**The task**: In the records below, find the line containing "6+8-4 = 10." and the line containing "The guard tests"; please repeat exactly the lines from one to the other, both included, and nothing more.

**Records to use**:
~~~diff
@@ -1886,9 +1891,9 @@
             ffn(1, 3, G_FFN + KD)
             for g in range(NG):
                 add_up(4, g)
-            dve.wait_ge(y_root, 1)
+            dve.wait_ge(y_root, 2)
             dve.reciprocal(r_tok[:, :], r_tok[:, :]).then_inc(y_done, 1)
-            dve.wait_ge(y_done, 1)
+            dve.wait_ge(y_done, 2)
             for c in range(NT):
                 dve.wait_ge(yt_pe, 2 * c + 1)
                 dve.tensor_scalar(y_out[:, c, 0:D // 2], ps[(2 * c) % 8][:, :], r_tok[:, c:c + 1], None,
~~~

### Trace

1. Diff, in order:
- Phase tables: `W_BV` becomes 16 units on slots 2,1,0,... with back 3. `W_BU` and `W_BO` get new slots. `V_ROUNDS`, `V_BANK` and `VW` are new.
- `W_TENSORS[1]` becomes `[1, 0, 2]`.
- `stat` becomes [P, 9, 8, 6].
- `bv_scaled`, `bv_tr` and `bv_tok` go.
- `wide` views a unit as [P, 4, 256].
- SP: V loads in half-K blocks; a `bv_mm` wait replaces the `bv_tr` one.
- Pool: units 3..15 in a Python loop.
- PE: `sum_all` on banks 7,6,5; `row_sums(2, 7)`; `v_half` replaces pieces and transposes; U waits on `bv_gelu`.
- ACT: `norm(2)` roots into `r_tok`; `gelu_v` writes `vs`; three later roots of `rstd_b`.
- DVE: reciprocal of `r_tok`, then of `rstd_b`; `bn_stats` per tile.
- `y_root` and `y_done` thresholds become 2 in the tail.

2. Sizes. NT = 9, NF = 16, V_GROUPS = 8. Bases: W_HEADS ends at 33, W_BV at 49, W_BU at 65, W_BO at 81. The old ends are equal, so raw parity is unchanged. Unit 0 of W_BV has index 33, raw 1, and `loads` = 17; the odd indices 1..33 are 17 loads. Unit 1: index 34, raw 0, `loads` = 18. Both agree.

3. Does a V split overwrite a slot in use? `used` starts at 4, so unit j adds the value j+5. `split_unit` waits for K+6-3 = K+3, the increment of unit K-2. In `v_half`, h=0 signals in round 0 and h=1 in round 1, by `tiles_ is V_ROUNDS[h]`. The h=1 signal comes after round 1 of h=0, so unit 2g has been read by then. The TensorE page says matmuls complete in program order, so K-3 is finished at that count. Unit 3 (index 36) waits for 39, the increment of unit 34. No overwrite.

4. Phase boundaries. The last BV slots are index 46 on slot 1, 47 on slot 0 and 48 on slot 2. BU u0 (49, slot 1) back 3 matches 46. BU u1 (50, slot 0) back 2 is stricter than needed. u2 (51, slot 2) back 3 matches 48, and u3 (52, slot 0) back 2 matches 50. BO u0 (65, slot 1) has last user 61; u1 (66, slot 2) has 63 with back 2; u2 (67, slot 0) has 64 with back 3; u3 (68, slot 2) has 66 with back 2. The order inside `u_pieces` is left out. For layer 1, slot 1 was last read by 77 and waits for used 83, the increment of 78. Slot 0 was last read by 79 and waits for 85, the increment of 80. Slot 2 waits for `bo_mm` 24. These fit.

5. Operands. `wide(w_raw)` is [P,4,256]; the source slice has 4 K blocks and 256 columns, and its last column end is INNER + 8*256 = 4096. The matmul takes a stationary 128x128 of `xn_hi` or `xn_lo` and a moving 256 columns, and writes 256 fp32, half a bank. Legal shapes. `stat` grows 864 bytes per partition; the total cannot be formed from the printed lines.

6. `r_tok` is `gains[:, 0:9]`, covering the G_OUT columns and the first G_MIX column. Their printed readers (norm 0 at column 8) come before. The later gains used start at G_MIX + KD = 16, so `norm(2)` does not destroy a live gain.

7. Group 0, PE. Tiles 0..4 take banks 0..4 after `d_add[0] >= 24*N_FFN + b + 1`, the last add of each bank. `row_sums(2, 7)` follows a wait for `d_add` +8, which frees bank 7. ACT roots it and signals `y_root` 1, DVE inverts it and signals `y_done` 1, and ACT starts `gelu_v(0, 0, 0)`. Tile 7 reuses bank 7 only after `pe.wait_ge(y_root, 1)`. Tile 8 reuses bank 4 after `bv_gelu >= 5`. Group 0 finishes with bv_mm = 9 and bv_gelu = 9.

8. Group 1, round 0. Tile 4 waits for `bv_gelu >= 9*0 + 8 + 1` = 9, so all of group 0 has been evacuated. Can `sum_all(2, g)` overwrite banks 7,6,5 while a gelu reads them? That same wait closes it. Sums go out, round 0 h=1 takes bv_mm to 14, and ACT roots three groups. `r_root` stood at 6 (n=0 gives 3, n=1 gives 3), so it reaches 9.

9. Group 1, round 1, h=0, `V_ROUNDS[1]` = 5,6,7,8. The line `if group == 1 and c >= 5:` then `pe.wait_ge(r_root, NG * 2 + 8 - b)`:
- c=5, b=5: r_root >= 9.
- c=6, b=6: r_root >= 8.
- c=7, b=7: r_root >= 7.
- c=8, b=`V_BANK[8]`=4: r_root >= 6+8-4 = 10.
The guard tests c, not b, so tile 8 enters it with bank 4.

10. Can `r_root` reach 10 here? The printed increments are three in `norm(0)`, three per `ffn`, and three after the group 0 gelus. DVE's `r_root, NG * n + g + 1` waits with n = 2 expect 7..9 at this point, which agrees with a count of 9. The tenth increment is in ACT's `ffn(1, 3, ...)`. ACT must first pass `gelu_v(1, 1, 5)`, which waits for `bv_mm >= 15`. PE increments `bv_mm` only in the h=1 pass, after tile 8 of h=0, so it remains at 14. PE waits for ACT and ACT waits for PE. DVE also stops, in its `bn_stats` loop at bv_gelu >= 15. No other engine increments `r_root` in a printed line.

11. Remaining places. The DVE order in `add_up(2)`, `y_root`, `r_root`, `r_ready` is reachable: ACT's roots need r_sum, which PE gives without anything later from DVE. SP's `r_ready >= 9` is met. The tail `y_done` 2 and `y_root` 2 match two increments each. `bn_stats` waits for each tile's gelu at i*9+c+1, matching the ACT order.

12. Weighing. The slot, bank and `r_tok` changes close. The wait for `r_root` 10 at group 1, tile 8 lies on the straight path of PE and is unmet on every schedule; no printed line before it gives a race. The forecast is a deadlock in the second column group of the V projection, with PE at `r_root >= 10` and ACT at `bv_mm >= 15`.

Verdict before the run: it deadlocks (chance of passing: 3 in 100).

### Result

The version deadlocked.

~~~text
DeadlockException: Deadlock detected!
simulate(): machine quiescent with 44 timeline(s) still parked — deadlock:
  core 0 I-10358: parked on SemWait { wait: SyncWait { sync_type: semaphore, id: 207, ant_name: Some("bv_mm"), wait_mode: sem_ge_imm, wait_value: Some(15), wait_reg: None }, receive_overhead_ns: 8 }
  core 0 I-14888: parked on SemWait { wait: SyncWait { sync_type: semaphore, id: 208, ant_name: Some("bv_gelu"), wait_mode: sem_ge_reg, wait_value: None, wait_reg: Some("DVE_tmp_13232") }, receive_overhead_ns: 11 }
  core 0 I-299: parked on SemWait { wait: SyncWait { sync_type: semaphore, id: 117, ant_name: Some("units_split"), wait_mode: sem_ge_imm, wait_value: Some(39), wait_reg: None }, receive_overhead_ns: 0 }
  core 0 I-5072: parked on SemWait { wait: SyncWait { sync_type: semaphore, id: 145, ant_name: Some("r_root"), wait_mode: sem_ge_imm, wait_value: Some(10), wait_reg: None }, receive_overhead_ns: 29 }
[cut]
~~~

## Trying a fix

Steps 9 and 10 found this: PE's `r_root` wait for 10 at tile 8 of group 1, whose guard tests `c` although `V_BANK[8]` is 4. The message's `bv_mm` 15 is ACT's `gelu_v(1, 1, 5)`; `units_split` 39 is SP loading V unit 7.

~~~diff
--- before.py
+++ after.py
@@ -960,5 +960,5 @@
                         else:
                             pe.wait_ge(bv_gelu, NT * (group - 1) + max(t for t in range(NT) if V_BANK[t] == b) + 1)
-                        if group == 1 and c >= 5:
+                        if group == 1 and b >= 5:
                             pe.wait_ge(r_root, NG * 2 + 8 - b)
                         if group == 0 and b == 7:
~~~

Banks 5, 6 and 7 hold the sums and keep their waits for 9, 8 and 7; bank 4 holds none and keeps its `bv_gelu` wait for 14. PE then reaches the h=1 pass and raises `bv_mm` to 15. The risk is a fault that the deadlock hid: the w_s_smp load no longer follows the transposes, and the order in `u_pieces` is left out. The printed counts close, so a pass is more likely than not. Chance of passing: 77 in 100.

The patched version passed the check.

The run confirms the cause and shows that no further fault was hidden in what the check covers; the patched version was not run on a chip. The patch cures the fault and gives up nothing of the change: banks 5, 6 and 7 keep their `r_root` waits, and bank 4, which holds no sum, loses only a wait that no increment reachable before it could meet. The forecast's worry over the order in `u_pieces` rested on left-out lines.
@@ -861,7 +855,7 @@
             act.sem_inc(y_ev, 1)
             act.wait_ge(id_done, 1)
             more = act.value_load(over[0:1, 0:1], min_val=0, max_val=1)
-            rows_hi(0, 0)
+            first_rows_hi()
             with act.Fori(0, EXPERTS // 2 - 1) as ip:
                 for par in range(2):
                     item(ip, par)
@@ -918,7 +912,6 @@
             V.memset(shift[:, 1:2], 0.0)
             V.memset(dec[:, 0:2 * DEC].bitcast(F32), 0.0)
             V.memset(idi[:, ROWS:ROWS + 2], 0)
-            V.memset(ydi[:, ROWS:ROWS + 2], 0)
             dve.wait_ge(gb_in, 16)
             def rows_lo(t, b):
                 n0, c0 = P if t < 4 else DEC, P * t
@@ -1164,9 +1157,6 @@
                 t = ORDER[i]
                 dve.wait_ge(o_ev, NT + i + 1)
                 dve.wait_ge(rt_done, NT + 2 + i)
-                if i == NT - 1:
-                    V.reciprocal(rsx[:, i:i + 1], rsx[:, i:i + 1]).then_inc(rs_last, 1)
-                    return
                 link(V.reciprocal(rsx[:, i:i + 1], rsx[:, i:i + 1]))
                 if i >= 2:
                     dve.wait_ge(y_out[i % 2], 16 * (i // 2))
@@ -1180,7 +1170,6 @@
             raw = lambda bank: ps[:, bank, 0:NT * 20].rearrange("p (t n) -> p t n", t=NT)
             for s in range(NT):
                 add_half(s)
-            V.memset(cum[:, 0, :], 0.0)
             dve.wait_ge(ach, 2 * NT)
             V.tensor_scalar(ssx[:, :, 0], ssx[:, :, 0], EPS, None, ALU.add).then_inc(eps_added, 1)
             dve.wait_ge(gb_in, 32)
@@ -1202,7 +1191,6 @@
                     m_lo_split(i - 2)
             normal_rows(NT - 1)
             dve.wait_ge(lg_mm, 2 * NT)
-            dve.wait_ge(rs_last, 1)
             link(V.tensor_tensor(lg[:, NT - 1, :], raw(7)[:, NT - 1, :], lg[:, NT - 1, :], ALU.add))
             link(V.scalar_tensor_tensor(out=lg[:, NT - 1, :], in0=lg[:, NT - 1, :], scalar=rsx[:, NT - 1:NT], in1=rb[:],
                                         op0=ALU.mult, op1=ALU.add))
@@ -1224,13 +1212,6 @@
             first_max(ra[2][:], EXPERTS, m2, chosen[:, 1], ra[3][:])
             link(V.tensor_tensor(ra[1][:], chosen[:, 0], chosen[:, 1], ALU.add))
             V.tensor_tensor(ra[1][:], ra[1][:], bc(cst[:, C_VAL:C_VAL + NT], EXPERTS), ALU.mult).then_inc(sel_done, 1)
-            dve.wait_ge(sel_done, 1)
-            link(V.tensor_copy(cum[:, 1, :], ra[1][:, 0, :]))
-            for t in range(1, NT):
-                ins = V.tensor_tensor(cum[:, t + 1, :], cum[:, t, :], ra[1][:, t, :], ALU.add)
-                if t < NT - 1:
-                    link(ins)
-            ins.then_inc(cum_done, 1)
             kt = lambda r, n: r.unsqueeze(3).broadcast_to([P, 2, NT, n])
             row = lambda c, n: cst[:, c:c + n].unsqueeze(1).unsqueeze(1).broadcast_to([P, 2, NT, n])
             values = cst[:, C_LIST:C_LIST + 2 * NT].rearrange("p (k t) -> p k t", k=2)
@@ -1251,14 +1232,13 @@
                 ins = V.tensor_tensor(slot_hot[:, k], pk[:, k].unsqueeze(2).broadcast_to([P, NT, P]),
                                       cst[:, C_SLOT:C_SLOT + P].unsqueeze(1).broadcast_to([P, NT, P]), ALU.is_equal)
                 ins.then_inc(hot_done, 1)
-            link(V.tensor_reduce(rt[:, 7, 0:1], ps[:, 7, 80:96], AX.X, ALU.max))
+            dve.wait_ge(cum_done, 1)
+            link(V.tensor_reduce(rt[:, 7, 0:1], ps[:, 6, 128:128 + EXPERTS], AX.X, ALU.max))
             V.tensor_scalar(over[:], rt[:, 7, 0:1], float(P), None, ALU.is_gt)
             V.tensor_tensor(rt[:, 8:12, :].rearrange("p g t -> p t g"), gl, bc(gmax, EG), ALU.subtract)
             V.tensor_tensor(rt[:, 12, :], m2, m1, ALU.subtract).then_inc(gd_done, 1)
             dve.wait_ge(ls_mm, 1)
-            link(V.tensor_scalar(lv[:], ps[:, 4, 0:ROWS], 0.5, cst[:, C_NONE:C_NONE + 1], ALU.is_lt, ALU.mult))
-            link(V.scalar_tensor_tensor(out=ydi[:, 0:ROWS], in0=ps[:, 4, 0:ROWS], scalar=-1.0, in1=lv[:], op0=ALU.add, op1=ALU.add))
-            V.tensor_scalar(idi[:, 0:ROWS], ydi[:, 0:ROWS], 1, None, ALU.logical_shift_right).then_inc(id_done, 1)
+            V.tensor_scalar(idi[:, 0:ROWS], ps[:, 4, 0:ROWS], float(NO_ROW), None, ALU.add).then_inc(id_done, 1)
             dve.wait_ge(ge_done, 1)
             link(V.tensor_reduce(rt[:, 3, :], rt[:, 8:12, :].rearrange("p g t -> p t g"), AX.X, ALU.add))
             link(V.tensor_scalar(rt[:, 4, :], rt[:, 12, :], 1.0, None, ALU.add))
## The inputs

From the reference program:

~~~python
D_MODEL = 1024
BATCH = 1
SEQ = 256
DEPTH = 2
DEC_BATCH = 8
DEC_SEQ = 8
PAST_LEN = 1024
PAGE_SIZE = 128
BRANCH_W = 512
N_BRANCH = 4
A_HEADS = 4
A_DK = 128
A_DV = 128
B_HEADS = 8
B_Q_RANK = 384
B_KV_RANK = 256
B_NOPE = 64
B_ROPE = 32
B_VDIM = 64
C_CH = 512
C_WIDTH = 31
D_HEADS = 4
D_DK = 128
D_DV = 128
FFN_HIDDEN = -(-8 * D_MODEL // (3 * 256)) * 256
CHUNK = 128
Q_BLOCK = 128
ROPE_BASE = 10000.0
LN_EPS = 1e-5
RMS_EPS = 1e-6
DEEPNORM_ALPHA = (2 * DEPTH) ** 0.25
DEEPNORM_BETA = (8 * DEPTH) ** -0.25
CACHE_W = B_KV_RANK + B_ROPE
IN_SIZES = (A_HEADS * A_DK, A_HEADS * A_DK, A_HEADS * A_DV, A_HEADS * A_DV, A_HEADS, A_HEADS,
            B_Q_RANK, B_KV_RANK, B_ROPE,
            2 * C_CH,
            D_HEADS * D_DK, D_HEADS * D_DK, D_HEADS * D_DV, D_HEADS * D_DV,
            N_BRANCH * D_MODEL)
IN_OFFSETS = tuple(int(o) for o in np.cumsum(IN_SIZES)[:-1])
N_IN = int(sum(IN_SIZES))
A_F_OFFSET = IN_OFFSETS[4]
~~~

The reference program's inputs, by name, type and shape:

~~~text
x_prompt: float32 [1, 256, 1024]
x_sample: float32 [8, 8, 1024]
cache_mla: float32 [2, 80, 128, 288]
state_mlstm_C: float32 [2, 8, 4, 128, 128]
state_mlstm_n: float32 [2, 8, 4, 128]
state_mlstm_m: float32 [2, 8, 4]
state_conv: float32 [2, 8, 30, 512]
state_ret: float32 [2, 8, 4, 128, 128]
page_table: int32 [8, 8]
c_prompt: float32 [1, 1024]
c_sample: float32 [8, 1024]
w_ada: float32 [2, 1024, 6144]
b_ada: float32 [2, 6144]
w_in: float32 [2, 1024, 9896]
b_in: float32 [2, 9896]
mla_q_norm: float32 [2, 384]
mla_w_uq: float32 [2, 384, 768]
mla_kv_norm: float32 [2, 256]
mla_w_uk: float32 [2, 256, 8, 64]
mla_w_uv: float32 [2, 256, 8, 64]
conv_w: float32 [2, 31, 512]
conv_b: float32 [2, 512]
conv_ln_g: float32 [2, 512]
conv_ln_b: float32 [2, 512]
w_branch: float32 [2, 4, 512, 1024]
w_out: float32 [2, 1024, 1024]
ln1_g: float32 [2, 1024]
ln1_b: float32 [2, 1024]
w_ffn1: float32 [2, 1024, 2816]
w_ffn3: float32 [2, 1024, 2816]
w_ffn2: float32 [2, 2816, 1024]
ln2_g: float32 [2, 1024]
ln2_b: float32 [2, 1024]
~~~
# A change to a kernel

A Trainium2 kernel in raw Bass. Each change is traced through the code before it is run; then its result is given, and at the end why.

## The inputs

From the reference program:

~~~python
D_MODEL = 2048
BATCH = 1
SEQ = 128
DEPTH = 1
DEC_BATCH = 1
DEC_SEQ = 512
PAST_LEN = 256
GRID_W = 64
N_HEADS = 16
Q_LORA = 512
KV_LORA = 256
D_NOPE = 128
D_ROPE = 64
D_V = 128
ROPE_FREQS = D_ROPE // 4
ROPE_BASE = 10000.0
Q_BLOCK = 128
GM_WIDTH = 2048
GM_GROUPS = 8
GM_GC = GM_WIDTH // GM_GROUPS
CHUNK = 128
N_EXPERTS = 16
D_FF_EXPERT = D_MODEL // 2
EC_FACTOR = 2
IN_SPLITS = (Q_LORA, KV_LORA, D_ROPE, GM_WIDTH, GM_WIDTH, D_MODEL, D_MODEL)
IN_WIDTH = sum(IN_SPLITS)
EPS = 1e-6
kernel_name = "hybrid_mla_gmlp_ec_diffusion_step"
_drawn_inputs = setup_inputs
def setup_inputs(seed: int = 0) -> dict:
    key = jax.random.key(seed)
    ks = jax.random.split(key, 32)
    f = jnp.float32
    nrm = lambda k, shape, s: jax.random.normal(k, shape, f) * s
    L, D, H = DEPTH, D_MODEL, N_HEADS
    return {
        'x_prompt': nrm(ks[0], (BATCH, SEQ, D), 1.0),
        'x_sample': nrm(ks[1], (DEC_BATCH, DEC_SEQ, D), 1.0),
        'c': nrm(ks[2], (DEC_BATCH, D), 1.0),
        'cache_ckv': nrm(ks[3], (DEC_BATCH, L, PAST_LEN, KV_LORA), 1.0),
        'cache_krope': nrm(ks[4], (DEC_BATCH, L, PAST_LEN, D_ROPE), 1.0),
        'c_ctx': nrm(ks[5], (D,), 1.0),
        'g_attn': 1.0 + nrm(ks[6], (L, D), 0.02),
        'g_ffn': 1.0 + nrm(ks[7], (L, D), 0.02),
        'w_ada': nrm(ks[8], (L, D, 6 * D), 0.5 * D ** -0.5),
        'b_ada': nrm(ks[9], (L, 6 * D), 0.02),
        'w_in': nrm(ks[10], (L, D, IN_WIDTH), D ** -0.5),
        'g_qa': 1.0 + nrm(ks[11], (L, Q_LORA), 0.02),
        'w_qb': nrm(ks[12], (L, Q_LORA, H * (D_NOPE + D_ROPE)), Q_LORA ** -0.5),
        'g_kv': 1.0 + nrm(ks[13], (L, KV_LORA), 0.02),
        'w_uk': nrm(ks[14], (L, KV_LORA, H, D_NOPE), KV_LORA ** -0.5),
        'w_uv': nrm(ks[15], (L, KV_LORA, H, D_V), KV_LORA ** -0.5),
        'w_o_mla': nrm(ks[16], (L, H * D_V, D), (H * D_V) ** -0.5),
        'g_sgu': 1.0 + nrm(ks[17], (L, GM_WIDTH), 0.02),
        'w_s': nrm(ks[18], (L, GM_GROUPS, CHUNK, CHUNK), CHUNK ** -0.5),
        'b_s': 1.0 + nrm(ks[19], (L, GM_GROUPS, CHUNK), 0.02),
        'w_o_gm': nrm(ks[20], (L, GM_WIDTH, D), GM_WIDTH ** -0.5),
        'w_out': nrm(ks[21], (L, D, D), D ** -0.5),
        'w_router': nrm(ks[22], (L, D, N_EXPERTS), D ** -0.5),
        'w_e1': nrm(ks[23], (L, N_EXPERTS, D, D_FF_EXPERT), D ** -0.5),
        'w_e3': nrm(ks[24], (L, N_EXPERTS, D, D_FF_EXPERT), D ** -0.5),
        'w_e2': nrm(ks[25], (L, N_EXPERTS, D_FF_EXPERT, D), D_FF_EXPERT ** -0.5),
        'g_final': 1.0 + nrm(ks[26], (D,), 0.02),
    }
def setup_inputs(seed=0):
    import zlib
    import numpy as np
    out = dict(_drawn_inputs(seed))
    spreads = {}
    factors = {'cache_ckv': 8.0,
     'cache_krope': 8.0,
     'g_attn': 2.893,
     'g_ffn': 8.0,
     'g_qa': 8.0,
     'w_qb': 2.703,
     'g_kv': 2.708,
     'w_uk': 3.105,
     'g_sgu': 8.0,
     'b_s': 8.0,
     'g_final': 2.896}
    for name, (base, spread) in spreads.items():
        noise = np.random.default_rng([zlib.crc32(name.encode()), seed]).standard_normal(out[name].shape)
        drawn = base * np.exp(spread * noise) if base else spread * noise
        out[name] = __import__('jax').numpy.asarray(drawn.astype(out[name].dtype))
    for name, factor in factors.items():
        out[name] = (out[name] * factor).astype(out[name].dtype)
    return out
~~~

**Result of this task**:
- c=8, b=`V_BANK[8]`=4: r_root >= 6+8-4 = 10.
The guard tests c, not b, so tile 8 enters it with bank 4.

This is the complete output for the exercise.